WHAT NEEDS TO BE DONE: All lines in the data bearing the string "matmuls" should be identified and copied.

SUPPLIED MATERIAL:
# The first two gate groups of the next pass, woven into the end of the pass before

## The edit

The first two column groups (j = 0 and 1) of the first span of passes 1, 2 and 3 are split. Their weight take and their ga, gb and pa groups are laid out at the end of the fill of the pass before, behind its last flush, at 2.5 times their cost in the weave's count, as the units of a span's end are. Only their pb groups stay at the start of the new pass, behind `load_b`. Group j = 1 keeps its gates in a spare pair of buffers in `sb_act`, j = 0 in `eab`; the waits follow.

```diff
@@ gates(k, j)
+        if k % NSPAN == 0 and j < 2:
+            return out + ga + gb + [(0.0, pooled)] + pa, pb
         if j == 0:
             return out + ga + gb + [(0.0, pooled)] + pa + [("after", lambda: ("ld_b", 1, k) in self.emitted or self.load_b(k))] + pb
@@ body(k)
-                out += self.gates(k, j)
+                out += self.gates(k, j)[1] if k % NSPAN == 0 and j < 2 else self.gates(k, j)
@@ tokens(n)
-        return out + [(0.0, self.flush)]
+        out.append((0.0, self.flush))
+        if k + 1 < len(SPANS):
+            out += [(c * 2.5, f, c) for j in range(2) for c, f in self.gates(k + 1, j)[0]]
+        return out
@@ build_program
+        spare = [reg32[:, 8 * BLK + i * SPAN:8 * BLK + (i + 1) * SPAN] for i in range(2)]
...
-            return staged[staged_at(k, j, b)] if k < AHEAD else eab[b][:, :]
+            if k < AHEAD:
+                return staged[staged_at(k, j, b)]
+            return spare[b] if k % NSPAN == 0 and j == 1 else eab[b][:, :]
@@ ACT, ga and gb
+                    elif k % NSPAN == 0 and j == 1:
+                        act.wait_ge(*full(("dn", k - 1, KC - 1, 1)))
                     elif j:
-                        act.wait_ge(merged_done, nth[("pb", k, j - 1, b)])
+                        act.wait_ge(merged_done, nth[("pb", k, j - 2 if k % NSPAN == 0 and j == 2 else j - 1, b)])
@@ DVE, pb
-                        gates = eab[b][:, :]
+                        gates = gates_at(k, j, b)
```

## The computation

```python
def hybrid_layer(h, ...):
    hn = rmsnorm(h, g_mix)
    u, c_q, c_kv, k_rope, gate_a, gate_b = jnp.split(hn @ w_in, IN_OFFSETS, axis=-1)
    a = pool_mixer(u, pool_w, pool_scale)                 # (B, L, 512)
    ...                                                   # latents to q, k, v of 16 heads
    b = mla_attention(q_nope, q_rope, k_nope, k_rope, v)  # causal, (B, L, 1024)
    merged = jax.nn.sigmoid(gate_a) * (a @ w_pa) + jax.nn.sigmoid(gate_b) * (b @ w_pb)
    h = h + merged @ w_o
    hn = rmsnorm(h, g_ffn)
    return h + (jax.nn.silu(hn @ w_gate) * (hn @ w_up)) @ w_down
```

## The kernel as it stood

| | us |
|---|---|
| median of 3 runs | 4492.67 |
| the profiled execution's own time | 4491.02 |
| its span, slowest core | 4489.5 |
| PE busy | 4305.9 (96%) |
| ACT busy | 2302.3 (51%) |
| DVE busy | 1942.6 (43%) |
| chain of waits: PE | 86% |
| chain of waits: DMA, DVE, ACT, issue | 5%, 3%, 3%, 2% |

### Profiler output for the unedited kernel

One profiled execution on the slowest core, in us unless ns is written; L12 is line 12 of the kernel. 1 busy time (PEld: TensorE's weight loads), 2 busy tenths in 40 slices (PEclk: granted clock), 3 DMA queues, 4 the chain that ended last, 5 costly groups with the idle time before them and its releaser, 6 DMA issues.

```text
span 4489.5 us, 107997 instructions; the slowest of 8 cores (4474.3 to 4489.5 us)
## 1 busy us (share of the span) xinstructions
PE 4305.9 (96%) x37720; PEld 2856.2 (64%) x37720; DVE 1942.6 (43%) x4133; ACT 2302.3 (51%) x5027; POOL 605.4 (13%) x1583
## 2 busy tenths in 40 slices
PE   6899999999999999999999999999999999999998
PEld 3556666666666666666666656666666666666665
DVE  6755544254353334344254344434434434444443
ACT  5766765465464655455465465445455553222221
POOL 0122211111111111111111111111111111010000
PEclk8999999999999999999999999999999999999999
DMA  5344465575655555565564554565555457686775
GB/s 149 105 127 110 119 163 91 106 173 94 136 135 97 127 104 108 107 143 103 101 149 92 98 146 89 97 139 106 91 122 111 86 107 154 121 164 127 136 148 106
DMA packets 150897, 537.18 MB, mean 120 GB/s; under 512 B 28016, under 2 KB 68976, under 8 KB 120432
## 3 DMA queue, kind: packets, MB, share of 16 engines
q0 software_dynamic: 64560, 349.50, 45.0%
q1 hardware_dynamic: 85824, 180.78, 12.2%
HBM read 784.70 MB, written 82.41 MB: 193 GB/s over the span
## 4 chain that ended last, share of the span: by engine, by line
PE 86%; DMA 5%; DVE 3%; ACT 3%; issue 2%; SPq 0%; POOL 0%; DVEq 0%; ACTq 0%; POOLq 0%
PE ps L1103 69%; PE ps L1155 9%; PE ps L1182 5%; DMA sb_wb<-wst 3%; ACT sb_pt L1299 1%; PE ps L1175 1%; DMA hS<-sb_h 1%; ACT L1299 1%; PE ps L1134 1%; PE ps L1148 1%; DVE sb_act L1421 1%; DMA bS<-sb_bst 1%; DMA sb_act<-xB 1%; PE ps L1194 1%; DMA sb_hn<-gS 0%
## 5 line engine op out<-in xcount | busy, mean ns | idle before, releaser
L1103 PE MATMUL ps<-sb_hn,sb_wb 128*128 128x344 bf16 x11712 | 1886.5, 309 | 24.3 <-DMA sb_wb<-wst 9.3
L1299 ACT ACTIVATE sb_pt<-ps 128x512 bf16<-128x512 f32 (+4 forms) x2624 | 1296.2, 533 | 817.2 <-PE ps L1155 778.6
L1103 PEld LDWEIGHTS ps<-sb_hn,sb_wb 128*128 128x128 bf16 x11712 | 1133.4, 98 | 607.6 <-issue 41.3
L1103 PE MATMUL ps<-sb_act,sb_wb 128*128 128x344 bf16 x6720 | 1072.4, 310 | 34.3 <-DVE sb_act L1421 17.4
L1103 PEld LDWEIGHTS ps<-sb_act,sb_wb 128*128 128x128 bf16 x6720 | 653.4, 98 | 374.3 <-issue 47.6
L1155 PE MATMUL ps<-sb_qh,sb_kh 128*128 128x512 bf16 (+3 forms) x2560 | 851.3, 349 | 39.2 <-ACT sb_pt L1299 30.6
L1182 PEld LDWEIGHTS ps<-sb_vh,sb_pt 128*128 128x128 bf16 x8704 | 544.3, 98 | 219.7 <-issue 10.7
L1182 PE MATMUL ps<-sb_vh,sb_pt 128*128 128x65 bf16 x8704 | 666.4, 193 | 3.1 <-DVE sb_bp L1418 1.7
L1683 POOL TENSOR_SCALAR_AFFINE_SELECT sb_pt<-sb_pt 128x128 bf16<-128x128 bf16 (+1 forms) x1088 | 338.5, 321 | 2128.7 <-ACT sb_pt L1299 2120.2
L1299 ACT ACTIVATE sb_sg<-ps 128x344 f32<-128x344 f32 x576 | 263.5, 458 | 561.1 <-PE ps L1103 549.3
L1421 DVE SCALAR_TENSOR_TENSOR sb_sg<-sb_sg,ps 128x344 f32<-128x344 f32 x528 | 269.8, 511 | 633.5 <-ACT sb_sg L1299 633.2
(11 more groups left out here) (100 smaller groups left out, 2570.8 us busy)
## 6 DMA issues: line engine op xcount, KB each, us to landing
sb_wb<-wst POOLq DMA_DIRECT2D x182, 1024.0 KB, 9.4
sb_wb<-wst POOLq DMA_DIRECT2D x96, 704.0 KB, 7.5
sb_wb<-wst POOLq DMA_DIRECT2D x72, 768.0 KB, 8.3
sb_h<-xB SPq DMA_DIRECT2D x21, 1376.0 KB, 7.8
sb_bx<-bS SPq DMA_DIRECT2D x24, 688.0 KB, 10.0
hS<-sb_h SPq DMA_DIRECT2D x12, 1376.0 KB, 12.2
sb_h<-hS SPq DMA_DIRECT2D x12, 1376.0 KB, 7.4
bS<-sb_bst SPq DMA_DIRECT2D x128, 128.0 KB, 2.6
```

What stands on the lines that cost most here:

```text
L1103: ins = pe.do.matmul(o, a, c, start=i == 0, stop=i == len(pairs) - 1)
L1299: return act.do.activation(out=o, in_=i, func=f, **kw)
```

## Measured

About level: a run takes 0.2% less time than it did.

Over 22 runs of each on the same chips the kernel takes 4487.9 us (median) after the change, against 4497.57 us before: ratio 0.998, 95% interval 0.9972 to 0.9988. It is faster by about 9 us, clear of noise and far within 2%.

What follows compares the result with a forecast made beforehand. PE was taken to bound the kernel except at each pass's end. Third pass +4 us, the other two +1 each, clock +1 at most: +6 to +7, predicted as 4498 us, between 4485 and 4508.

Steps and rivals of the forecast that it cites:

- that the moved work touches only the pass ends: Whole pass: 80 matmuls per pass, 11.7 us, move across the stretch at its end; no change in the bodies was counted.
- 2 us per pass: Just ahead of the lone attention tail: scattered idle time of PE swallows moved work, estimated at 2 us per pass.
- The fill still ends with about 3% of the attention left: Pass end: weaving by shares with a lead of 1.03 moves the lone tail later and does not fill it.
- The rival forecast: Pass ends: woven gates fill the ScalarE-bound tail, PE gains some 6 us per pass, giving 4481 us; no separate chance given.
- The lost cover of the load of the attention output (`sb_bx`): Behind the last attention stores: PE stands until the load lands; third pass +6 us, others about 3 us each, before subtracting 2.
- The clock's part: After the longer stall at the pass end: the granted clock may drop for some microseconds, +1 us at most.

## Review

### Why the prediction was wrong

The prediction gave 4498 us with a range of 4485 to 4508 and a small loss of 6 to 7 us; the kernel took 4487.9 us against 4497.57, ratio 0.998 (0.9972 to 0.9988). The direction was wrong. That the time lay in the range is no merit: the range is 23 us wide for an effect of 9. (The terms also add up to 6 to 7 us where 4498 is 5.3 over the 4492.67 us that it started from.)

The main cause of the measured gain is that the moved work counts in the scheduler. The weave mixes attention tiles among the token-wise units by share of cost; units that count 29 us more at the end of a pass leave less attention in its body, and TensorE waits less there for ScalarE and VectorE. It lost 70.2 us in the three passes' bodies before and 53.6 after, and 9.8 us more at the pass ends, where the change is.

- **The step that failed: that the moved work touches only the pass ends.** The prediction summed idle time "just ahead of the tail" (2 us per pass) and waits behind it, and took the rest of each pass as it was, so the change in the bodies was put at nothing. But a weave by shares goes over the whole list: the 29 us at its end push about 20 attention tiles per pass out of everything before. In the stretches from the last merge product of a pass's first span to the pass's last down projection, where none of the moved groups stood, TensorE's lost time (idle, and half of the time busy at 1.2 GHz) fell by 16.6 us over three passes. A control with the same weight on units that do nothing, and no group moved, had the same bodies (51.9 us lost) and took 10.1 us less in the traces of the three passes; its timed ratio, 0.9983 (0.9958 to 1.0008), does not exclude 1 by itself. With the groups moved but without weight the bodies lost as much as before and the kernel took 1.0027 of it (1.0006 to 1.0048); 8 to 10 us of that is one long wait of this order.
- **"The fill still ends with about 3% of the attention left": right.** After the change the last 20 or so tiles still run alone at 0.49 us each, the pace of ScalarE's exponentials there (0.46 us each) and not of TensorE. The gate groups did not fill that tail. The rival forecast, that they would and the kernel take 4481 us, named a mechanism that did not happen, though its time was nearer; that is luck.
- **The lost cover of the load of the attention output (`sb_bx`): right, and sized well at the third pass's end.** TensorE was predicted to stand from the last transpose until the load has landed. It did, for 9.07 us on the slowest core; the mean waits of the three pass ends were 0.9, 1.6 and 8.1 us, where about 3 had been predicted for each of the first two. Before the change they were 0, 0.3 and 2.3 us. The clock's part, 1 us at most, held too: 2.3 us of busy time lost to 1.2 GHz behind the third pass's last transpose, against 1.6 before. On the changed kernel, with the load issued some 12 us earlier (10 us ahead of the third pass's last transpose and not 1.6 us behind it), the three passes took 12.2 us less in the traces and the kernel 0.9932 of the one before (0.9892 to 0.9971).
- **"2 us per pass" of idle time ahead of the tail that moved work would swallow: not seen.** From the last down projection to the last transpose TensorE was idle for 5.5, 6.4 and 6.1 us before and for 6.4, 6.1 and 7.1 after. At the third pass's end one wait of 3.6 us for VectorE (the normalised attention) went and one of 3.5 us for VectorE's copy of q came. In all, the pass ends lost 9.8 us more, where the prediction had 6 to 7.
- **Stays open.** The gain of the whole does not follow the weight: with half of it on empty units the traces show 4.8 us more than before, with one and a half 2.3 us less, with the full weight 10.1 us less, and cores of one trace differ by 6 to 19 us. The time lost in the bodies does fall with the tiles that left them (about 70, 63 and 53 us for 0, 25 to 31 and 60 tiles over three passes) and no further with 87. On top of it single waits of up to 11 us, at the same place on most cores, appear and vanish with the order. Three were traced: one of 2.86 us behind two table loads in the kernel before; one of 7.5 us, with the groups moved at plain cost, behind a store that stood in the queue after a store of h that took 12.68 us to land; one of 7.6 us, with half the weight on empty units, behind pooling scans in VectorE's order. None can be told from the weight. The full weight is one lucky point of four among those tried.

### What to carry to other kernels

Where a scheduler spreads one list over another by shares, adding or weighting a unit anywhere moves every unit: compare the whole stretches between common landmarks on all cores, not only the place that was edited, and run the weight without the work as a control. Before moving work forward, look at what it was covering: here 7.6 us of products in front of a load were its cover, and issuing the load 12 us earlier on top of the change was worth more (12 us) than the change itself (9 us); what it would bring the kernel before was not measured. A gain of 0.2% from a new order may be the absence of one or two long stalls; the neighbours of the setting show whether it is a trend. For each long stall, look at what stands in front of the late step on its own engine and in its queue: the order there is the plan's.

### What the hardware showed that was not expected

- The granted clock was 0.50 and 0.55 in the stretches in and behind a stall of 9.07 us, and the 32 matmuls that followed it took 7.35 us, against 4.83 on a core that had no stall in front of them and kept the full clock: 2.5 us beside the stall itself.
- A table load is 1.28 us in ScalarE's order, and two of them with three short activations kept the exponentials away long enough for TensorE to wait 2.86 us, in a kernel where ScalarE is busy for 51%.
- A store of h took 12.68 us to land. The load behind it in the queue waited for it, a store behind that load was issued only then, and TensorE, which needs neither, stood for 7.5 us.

COMPLETED EXERCISE:
- that the moved work touches only the pass ends: Whole pass: 80 matmuls per pass, 11.7 us, move across the stretch at its end; no change in the bodies was counted.
- The granted clock was 0.50 and 0.55 in the stretches in and behind a stall of 9.07 us, and the 32 matmuls that followed it took 7.35 us, against 4.83 on a core that had no stall in front of them and kept the full clock: 2.5 us beside the stall itself.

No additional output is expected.